----- Data records

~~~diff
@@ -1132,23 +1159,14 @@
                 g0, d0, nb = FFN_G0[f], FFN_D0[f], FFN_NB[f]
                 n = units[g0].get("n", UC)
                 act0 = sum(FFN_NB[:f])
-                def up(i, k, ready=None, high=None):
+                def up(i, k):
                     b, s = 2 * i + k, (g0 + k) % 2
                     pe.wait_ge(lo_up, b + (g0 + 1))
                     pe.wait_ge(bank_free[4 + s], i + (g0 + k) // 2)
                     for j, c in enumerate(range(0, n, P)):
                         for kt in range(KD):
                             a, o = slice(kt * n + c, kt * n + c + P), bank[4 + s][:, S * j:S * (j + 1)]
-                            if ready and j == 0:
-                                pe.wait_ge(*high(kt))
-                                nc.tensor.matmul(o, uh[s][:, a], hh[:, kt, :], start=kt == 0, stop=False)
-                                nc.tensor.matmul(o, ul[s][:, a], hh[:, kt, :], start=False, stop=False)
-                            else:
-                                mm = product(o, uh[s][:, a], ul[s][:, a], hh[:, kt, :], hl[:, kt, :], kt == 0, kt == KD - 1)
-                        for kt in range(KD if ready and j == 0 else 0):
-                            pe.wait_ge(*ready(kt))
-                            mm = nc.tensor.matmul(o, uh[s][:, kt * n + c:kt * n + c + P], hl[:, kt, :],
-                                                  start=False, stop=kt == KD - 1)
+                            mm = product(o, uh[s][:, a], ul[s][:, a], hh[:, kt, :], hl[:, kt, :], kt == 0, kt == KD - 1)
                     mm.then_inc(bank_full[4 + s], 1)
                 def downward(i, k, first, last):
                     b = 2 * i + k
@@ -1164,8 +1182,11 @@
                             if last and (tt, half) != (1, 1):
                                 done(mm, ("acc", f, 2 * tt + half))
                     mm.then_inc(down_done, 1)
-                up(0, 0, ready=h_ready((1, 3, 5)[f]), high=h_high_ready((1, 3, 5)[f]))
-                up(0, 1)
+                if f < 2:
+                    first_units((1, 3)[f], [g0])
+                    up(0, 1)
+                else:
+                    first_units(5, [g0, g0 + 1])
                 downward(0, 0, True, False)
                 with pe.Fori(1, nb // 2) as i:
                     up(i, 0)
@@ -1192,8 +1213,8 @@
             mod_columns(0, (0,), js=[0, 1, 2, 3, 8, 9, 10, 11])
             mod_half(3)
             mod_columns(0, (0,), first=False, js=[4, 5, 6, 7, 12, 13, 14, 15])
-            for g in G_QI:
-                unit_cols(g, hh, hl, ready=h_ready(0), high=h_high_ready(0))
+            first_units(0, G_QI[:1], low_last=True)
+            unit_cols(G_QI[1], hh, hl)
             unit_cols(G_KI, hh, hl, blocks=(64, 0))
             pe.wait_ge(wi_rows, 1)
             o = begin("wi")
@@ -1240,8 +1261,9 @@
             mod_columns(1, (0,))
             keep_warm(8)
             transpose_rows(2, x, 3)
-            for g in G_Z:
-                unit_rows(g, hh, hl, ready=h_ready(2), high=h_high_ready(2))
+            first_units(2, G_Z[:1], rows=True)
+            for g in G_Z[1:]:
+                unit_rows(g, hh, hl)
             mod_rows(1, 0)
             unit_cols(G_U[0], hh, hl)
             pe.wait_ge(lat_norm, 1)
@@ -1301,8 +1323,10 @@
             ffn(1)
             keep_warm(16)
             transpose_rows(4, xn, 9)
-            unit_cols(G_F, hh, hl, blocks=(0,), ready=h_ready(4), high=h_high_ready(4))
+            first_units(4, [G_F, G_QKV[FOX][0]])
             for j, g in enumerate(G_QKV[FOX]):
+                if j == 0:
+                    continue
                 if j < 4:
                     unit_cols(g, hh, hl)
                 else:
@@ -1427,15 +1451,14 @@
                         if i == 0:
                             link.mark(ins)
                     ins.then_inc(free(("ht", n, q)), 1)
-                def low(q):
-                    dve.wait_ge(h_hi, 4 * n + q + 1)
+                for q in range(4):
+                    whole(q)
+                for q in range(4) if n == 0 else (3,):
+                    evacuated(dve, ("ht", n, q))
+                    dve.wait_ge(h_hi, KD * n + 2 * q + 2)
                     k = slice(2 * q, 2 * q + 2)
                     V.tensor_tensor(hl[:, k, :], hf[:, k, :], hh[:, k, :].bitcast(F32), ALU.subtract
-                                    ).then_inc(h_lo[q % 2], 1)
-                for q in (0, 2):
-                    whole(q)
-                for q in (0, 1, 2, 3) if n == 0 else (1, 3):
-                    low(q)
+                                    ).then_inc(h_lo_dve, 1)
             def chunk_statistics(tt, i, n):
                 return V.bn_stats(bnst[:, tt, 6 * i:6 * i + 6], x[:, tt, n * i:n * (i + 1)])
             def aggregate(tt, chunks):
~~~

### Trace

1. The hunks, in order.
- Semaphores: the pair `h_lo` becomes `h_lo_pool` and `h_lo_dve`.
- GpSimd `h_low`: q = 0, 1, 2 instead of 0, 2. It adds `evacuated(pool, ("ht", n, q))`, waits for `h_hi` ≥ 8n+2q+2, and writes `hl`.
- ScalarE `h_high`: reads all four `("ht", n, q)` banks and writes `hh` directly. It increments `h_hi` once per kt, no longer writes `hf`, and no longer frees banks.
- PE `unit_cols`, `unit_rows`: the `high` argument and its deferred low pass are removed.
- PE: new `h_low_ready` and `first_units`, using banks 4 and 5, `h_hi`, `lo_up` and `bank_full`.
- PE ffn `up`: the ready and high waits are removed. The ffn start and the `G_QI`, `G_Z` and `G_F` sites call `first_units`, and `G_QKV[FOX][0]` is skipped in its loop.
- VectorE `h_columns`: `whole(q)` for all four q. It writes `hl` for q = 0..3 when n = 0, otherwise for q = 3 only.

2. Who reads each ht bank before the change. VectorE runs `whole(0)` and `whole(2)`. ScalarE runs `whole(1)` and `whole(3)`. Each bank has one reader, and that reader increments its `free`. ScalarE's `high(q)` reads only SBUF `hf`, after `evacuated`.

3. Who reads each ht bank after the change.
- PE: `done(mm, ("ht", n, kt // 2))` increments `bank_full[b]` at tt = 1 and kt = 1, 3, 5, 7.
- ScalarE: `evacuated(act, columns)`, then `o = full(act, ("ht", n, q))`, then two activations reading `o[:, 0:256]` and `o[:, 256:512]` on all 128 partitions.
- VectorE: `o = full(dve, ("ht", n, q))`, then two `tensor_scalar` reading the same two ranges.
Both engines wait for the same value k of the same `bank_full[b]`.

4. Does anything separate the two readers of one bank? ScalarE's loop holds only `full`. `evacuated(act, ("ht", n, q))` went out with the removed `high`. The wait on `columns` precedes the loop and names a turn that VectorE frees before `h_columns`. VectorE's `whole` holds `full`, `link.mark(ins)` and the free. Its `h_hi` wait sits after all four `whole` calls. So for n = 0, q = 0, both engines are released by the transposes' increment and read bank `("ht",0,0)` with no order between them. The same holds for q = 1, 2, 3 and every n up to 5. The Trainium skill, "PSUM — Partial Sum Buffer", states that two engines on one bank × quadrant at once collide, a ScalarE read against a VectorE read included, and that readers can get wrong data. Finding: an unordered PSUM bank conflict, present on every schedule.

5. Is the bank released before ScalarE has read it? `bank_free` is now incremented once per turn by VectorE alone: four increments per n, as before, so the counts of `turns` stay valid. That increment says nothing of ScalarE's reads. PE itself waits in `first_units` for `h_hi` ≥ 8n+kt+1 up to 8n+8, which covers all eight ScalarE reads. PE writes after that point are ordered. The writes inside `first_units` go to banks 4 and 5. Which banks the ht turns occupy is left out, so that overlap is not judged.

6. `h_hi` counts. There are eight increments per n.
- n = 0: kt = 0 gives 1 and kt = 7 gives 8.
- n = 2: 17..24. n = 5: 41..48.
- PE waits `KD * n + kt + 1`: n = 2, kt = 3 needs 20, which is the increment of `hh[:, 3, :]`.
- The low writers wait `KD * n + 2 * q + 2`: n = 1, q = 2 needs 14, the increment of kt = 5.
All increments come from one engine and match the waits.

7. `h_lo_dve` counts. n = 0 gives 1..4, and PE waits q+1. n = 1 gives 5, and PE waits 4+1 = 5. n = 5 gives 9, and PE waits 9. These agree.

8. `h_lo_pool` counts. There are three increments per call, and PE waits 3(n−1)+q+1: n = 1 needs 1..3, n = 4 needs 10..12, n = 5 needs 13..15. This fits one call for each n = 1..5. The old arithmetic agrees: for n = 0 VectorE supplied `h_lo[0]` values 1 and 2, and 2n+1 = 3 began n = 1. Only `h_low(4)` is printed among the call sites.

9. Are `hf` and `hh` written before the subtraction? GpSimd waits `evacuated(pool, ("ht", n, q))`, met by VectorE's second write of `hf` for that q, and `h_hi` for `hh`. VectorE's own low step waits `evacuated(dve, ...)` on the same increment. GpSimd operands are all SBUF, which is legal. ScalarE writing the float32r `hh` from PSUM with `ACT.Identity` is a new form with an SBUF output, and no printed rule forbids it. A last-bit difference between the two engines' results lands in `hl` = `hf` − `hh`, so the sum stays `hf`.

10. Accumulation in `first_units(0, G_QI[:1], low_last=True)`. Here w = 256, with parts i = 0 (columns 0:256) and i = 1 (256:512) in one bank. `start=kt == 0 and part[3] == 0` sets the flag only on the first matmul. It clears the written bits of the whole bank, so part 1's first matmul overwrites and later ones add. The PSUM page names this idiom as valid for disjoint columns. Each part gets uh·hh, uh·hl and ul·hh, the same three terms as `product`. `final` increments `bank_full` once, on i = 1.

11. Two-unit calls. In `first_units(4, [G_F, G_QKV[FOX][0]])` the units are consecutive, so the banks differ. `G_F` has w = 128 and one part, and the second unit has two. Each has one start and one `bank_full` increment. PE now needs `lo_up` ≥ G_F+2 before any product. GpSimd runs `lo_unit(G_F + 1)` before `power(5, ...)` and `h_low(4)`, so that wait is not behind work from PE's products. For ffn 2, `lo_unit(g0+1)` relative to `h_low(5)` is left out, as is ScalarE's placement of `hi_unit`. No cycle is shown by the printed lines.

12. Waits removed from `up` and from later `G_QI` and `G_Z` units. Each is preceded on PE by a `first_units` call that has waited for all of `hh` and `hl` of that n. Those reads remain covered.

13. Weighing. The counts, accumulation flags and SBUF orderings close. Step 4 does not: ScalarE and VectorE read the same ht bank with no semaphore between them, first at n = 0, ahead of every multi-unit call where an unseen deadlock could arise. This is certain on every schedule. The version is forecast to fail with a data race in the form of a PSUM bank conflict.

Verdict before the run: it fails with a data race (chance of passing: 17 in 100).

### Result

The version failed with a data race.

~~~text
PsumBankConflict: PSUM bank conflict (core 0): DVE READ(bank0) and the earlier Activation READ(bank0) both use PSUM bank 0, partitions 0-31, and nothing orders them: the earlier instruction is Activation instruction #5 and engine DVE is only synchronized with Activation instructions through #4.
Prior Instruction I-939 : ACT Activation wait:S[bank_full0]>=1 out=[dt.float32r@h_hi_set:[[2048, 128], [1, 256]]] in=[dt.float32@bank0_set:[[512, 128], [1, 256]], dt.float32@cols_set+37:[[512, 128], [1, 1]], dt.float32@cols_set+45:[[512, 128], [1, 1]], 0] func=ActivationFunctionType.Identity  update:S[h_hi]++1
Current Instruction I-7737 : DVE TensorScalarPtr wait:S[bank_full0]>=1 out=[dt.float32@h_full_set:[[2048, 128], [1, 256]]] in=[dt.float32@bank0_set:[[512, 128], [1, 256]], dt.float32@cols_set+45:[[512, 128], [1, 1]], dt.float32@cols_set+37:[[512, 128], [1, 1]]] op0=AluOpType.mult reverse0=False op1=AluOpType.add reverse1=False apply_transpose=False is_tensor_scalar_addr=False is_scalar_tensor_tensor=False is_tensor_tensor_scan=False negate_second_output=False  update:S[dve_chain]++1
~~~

----------

* _To do_
Copy back the listing above exactly, but only from the line with "13. Weighing. The" through the line with "Prior Instruction I-939", both ends included.

* _Task result_
13. Weighing. The counts, accumulation flags and SBUF orderings close. Step 4 does not: ScalarE and VectorE read the same ht bank with no semaphore between them, first at n = 0, ahead of every multi-unit call where an unseen deadlock could arise. This is certain on every schedule. The version is forecast to fail with a data race in the form of a PSUM bank conflict.

Verdict before the run: it fails with a data race (chance of passing: 17 in 100).

### Result

The version failed with a data race.

~~~text
PsumBankConflict: PSUM bank conflict (core 0): DVE READ(bank0) and the earlier Activation READ(bank0) both use PSUM bank 0, partitions 0-31, and nothing orders them: the earlier instruction is Activation instruction #5 and engine DVE is only synchronized with Activation instructions through #4.
Prior Instruction I-939 : ACT Activation wait:S[bank_full0]>=1 out=[dt.float32r@h_hi_set:[[2048, 128], [1, 256]]] in=[dt.float32@bank0_set:[[512, 128], [1, 256]], dt.float32@cols_set+37:[[512, 128], [1, 1]], dt.float32@cols_set+45:[[512, 128], [1, 1]], 0] func=ActivationFunctionType.Identity  update:S[h_hi]++1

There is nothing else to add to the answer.